• _REQUIRED ACTION_
The required output is a copy of each line in the material below that includes "prediction".

• _DATASET RECORDS_

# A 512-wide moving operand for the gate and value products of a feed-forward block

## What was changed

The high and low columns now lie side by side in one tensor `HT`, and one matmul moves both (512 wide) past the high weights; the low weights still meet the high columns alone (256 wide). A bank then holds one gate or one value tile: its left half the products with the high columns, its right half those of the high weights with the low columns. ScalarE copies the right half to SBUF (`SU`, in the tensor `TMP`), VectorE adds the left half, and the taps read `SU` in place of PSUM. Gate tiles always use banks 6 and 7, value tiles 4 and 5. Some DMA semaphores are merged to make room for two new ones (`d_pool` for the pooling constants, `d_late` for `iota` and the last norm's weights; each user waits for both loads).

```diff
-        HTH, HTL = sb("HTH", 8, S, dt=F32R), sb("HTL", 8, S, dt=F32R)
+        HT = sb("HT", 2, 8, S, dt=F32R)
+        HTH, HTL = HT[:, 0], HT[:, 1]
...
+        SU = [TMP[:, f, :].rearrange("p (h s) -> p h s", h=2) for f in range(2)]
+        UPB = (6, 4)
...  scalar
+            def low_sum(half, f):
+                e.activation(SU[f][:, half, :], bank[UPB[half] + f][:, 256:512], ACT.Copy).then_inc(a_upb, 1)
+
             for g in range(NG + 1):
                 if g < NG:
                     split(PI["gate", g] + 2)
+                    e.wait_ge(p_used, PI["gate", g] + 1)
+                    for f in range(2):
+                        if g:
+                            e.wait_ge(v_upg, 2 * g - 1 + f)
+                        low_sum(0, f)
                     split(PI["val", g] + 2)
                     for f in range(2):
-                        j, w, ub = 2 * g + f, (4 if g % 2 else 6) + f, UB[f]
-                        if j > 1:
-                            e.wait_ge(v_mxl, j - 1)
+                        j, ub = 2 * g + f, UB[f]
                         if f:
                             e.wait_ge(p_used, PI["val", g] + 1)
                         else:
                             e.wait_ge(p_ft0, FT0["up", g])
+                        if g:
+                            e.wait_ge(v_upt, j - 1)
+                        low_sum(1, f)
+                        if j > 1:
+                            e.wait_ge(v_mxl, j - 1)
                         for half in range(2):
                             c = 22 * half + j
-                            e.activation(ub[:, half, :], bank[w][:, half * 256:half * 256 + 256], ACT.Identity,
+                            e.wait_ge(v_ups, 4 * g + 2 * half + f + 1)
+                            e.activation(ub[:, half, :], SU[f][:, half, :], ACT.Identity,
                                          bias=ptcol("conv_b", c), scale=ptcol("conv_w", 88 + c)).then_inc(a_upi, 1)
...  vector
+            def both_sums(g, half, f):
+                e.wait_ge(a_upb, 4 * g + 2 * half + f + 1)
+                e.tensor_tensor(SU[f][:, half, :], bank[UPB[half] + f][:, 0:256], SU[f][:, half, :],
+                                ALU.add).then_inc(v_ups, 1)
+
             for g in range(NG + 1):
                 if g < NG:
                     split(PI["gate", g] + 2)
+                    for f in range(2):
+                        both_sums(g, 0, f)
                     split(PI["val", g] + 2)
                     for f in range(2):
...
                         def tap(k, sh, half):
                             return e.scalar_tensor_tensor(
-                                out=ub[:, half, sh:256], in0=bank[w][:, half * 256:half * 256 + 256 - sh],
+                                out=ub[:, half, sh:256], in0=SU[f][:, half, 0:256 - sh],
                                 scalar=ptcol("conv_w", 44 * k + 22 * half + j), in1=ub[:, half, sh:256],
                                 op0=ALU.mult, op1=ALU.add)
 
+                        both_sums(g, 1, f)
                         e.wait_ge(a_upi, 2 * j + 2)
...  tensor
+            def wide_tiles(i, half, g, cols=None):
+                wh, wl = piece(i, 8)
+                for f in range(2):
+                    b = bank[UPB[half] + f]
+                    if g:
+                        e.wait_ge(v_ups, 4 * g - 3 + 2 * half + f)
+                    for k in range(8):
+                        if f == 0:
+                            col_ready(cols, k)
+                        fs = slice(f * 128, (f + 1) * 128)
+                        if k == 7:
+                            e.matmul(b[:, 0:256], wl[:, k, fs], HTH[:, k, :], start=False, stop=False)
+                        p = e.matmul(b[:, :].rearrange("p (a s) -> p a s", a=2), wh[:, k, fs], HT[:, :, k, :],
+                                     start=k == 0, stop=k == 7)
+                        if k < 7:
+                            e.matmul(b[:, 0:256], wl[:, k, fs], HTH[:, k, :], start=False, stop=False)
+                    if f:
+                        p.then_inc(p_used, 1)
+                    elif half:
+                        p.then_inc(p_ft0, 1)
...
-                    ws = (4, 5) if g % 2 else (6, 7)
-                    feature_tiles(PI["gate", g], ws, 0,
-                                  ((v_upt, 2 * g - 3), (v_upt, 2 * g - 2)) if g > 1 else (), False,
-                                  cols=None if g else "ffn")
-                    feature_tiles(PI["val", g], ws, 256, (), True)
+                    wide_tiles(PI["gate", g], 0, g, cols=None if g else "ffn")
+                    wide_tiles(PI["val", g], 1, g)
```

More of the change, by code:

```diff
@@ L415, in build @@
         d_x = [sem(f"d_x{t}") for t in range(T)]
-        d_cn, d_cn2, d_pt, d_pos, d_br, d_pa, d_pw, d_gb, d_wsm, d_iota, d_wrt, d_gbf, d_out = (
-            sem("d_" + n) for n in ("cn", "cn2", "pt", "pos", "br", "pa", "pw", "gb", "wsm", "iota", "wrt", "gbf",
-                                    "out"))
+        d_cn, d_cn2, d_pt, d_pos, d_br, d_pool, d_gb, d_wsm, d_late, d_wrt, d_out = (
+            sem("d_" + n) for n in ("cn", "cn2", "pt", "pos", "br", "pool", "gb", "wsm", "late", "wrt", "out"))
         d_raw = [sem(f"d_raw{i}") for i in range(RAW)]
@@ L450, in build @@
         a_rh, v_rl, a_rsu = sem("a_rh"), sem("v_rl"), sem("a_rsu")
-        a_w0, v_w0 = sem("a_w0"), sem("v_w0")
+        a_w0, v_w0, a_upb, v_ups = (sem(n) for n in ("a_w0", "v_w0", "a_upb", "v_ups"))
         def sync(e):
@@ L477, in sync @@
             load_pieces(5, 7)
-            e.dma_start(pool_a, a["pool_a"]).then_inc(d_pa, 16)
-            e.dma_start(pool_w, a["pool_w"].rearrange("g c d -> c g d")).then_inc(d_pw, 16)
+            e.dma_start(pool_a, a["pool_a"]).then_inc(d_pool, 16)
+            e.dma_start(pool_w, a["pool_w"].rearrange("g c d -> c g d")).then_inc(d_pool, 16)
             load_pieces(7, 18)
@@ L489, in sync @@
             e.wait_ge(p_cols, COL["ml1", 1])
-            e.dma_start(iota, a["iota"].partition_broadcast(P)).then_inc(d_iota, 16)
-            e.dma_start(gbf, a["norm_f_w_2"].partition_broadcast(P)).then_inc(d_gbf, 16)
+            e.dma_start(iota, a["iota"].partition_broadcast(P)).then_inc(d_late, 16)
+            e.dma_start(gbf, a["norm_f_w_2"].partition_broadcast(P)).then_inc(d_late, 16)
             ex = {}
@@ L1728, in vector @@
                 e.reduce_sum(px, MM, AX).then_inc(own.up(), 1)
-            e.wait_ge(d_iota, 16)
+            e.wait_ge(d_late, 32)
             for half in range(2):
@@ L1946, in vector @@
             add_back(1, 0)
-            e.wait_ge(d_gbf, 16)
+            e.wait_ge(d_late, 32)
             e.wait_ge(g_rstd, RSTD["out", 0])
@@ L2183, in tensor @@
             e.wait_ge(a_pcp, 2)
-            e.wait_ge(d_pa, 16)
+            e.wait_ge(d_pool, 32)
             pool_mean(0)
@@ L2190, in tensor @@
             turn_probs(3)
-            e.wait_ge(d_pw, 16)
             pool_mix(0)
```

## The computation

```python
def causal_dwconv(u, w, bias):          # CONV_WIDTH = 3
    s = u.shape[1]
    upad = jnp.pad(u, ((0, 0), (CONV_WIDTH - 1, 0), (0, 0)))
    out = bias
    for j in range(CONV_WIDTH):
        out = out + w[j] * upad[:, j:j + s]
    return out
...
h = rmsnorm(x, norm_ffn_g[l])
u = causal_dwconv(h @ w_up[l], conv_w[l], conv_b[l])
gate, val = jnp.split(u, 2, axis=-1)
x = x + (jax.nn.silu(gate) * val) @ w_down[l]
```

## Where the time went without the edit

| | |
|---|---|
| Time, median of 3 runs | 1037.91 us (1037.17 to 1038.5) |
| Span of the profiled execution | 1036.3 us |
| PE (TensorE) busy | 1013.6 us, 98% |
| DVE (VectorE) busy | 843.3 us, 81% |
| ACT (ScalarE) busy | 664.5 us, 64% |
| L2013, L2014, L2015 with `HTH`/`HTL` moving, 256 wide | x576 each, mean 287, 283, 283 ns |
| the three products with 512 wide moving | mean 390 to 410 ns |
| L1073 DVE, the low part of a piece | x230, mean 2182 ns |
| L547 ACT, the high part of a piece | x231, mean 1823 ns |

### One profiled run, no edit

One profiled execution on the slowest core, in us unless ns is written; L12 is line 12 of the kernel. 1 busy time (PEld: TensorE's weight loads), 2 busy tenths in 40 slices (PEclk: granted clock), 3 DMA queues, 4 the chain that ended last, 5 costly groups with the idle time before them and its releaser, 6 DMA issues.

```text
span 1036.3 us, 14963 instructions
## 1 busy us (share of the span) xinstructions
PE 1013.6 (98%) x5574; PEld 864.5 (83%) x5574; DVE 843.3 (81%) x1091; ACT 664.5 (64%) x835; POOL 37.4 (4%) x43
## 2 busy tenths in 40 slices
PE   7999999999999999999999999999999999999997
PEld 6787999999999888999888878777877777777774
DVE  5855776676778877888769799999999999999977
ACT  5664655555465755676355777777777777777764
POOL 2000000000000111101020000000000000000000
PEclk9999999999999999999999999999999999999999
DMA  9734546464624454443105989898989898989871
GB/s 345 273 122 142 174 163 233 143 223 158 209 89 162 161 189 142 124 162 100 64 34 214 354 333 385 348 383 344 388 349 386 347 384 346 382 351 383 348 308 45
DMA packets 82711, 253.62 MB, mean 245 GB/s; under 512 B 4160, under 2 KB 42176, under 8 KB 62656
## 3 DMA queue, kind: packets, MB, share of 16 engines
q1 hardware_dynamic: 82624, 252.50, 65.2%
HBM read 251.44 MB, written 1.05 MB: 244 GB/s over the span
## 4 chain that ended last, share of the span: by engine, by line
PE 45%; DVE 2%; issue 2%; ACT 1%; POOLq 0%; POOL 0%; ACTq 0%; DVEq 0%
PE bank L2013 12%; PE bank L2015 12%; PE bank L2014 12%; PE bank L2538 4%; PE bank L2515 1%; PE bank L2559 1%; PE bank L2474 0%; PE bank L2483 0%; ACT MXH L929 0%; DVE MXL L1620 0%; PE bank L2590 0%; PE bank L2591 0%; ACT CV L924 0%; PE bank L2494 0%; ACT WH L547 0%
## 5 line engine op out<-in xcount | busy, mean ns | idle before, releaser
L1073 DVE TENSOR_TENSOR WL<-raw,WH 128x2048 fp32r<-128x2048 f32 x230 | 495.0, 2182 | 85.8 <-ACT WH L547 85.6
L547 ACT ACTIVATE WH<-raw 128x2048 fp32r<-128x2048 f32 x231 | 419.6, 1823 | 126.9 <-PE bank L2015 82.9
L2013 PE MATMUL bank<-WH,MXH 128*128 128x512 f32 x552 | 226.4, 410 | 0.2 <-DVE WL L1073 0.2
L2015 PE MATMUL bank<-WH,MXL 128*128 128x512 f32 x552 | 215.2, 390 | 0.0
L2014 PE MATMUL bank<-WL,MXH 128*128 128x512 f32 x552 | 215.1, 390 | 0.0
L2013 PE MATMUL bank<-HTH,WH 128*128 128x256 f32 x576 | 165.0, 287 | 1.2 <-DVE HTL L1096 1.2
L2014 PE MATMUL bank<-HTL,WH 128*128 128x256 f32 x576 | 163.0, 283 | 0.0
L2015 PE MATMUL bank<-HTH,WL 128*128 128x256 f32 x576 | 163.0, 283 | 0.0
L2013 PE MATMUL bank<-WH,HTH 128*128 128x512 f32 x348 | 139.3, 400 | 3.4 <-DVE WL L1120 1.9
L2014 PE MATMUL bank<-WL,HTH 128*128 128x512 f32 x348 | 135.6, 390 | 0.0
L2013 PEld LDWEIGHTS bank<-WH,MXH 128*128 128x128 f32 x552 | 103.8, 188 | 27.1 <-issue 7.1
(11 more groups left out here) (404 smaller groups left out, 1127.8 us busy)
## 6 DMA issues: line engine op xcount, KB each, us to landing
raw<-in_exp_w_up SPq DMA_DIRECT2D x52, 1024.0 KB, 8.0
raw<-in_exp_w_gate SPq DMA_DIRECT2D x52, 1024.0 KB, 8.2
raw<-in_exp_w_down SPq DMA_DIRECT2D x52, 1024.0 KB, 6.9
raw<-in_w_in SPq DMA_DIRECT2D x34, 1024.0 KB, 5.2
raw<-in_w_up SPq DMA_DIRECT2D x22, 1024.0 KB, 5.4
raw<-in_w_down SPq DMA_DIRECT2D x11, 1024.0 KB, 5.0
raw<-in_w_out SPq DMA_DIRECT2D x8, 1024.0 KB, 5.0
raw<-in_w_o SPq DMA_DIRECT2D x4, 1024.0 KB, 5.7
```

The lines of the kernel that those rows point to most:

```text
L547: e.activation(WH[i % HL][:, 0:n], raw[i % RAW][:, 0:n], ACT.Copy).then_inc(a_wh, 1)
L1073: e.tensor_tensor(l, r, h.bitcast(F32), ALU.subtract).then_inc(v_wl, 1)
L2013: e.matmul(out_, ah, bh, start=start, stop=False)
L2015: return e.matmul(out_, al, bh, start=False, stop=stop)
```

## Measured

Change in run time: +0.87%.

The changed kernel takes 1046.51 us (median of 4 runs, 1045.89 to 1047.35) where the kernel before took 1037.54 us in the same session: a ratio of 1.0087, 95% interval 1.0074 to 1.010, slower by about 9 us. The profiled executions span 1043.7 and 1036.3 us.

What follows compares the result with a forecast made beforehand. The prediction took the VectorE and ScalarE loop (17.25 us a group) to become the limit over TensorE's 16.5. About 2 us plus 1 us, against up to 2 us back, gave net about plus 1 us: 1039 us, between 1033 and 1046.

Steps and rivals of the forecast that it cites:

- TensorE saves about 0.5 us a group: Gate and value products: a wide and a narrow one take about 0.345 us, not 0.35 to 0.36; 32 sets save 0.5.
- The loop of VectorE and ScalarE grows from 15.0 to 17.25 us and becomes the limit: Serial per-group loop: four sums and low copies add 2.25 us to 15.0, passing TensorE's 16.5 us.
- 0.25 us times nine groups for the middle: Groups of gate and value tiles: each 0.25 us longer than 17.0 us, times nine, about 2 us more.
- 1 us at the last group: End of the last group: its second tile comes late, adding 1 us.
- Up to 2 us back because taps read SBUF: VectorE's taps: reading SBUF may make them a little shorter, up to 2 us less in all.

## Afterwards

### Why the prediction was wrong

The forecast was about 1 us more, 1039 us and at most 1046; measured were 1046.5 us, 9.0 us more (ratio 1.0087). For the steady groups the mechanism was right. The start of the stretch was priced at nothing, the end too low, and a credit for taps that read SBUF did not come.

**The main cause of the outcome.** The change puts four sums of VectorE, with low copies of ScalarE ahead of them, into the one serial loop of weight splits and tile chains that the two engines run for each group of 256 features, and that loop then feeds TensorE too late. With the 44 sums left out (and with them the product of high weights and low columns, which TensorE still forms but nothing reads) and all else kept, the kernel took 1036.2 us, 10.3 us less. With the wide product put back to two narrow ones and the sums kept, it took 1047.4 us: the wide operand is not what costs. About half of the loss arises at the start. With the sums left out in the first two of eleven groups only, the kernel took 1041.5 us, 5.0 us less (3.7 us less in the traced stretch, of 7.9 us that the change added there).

--

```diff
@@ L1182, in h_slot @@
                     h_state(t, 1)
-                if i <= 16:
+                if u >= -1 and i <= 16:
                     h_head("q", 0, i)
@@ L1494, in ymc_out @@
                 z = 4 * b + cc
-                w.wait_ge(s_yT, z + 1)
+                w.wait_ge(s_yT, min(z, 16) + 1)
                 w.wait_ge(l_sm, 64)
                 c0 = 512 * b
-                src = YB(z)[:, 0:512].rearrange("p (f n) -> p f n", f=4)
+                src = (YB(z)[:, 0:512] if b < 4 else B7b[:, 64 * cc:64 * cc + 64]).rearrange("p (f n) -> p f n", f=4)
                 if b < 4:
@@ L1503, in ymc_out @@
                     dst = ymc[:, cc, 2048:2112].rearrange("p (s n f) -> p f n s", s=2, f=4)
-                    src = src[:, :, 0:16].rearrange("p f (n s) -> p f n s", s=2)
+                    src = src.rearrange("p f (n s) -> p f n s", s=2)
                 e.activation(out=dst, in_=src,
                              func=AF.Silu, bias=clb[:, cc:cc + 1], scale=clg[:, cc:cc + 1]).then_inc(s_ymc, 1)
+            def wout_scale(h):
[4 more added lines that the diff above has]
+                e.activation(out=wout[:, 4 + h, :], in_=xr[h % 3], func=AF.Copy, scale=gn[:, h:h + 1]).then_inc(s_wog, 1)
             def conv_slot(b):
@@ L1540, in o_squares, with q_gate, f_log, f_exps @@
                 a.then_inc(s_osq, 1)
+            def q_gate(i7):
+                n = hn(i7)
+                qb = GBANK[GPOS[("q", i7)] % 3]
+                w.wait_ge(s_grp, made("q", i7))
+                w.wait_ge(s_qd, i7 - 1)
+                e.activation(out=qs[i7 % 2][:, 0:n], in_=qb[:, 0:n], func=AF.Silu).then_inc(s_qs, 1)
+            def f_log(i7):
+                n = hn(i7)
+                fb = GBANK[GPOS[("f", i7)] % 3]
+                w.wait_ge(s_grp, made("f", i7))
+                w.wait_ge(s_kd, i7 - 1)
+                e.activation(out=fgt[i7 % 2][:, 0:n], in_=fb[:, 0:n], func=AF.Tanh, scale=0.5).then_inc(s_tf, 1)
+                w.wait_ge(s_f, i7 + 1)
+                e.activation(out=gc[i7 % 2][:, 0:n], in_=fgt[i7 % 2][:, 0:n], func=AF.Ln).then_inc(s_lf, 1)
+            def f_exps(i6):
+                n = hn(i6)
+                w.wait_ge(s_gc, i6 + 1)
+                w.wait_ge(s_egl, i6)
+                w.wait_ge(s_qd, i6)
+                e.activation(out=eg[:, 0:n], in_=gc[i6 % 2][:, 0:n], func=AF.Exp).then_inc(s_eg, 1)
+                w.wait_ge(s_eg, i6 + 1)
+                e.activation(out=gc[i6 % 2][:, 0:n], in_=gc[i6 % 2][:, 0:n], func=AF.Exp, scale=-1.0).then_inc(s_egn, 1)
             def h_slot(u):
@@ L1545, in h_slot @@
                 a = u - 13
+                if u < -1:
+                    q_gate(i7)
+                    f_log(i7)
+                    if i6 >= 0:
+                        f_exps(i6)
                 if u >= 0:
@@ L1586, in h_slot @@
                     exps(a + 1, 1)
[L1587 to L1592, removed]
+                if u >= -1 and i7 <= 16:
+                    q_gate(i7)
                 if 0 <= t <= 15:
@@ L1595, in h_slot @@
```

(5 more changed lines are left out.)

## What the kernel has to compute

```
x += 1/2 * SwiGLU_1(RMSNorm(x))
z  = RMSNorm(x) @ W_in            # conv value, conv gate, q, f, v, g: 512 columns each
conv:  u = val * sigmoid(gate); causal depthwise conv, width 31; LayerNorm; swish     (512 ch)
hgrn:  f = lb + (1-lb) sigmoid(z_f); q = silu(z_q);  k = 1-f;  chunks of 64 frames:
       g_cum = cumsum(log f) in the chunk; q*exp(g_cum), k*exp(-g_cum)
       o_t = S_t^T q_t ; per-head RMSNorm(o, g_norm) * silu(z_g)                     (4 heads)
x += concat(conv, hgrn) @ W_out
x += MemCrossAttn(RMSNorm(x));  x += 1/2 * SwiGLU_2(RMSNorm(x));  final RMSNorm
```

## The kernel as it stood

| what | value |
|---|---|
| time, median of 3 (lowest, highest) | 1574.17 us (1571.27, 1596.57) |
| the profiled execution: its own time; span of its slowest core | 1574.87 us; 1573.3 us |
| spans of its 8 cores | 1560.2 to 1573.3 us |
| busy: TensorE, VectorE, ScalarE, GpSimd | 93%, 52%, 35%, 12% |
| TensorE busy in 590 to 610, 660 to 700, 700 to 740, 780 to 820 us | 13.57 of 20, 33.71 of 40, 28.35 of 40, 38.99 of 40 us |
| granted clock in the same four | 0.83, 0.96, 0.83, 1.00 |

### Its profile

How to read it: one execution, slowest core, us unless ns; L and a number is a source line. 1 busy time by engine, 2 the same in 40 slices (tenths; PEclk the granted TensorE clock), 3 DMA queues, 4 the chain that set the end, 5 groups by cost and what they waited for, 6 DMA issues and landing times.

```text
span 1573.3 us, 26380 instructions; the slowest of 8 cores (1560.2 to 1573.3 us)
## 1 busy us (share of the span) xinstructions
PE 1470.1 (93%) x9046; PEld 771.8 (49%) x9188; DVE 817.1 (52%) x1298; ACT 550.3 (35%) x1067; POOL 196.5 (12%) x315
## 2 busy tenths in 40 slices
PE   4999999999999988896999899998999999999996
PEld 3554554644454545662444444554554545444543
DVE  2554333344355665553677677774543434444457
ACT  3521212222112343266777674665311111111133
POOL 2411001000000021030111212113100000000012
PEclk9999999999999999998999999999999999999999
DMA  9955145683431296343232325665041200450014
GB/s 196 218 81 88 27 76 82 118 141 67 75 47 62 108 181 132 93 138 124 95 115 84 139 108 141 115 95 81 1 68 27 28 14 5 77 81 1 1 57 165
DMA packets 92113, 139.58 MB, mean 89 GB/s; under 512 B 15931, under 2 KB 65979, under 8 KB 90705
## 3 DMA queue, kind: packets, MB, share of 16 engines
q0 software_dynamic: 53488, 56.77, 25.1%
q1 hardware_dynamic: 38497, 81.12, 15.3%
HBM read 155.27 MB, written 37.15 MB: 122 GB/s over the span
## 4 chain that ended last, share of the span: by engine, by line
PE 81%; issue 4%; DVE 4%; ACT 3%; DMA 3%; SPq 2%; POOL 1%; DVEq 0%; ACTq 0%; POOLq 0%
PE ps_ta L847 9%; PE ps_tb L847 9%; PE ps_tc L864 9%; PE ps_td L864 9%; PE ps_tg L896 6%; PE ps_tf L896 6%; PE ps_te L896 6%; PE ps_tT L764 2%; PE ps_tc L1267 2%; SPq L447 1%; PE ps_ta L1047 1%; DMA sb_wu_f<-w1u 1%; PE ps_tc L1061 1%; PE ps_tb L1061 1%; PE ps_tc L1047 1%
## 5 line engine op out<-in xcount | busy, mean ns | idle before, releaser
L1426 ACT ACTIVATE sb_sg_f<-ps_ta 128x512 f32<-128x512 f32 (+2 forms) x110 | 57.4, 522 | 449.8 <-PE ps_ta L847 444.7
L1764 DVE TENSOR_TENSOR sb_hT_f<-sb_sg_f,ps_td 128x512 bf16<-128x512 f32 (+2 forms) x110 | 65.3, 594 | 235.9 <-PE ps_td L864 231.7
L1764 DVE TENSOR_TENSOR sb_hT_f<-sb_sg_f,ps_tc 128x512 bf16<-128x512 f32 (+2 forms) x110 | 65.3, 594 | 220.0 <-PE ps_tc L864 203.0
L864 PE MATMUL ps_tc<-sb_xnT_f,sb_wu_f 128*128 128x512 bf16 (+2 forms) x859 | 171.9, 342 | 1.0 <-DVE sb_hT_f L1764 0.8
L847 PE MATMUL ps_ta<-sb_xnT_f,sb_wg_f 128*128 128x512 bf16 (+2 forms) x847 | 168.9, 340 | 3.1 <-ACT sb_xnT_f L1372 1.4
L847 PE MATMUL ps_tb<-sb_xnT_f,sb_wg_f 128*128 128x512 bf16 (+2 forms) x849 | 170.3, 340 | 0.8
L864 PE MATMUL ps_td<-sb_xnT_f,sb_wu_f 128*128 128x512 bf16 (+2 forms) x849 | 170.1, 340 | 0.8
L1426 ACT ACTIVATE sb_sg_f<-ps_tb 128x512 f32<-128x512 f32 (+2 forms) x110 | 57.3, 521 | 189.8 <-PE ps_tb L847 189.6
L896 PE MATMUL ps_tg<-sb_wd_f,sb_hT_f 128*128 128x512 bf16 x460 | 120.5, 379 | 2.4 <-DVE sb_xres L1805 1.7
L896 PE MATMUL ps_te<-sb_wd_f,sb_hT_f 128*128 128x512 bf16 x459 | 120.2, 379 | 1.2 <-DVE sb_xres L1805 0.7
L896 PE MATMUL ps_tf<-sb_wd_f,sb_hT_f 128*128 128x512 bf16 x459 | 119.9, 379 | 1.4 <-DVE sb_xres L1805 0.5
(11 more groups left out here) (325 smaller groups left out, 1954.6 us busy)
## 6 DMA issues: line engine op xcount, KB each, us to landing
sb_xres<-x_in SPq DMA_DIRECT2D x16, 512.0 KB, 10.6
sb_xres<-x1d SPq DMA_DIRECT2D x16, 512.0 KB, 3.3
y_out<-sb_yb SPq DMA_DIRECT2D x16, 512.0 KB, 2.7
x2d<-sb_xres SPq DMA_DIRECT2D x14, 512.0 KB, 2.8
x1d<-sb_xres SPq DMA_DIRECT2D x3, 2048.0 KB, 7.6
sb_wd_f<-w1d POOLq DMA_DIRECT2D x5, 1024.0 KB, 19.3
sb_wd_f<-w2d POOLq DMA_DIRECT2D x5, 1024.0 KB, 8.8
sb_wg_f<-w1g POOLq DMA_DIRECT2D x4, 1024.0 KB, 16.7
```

• _TASK RESPONSE_
What follows compares the result with a forecast made beforehand. The prediction took the VectorE and ScalarE loop (17.25 us a group) to become the limit over TensorE's 16.5. About 2 us plus 1 us, against up to 2 us back, gave net about plus 1 us: 1039 us, between 1033 and 1046.
### Why the prediction was wrong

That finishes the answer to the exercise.